(Beginning of Material provided)

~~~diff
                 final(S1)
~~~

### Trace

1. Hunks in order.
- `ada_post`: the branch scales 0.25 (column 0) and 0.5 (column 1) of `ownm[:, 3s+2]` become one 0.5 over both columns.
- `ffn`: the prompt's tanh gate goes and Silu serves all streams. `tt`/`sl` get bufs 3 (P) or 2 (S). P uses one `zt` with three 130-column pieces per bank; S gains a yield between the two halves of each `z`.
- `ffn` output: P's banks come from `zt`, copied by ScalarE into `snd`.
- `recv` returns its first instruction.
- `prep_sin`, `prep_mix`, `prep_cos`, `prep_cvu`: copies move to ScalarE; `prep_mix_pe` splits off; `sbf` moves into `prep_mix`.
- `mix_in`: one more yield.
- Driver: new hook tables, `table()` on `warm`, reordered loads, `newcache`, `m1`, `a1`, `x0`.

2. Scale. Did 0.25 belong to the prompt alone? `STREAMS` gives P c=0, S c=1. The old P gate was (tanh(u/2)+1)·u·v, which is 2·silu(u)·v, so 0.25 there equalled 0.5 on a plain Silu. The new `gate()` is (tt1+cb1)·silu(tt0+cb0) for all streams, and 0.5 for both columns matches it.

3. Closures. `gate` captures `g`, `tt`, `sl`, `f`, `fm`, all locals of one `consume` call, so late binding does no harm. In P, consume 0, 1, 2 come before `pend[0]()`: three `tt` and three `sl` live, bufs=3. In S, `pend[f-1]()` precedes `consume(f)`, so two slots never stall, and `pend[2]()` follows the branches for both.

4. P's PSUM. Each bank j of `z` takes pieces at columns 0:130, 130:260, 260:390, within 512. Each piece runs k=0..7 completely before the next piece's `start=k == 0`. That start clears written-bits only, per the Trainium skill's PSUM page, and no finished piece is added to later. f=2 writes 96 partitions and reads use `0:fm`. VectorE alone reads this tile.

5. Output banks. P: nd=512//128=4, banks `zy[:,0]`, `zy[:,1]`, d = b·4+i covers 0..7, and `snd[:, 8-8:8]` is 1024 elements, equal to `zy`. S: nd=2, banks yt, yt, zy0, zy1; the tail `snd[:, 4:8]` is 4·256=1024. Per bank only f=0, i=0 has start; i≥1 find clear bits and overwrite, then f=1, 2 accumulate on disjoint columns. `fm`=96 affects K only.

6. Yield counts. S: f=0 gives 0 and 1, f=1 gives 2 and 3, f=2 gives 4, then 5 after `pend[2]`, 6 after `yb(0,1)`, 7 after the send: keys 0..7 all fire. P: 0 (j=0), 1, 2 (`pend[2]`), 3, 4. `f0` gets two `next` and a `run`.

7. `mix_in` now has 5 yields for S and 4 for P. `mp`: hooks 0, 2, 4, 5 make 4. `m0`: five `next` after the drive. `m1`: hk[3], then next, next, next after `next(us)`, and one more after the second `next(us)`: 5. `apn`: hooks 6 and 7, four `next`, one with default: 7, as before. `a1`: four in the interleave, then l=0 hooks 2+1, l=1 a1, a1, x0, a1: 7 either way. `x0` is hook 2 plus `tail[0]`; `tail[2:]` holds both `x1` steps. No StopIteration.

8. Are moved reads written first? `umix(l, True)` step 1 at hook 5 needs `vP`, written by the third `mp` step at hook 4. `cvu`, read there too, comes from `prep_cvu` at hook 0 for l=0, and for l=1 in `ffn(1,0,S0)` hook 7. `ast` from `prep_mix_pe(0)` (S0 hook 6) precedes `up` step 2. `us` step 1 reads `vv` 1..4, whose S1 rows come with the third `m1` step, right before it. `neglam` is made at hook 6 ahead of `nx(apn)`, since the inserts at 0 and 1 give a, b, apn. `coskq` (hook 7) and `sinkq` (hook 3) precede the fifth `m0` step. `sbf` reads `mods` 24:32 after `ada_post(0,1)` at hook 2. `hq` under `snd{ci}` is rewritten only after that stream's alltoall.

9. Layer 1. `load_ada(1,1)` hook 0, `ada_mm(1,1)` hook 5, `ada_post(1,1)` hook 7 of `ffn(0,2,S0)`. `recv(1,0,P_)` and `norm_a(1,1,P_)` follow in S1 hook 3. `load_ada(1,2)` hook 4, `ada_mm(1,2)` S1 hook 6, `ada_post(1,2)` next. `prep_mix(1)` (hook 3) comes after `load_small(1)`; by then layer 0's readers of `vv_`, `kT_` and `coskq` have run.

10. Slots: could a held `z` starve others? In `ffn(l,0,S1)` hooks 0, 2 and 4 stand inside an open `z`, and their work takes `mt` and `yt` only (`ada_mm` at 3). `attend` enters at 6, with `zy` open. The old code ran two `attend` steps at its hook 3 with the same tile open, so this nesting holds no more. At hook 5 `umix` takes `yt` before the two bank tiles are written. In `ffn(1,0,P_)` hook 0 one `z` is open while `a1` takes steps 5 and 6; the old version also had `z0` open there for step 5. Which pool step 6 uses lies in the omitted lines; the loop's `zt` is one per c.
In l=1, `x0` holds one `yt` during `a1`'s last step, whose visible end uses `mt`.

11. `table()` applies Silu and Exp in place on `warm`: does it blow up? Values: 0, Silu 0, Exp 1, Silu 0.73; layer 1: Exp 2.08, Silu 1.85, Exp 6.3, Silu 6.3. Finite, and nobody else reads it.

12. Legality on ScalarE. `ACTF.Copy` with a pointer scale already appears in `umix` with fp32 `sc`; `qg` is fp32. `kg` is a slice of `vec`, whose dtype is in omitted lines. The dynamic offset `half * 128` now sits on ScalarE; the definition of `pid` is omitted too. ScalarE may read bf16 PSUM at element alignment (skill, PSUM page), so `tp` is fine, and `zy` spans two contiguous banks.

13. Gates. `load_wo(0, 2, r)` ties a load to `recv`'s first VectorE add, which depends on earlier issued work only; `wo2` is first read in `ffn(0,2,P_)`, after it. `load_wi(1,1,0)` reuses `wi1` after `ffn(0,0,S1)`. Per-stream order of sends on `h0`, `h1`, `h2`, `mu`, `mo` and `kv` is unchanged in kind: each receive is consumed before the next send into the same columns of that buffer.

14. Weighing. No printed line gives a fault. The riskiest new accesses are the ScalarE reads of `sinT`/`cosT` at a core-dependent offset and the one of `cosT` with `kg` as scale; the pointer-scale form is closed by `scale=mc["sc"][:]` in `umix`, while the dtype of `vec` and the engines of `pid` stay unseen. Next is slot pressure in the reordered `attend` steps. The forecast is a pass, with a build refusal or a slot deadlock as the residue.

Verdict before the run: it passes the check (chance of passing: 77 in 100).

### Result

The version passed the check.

(End of Material provided)

__Your objective__
Show every line in the records above that contains the word "check".

__Output of the task__
Verdict before the run: it passes the check (chance of passing: 77 in 100).
The version passed the check.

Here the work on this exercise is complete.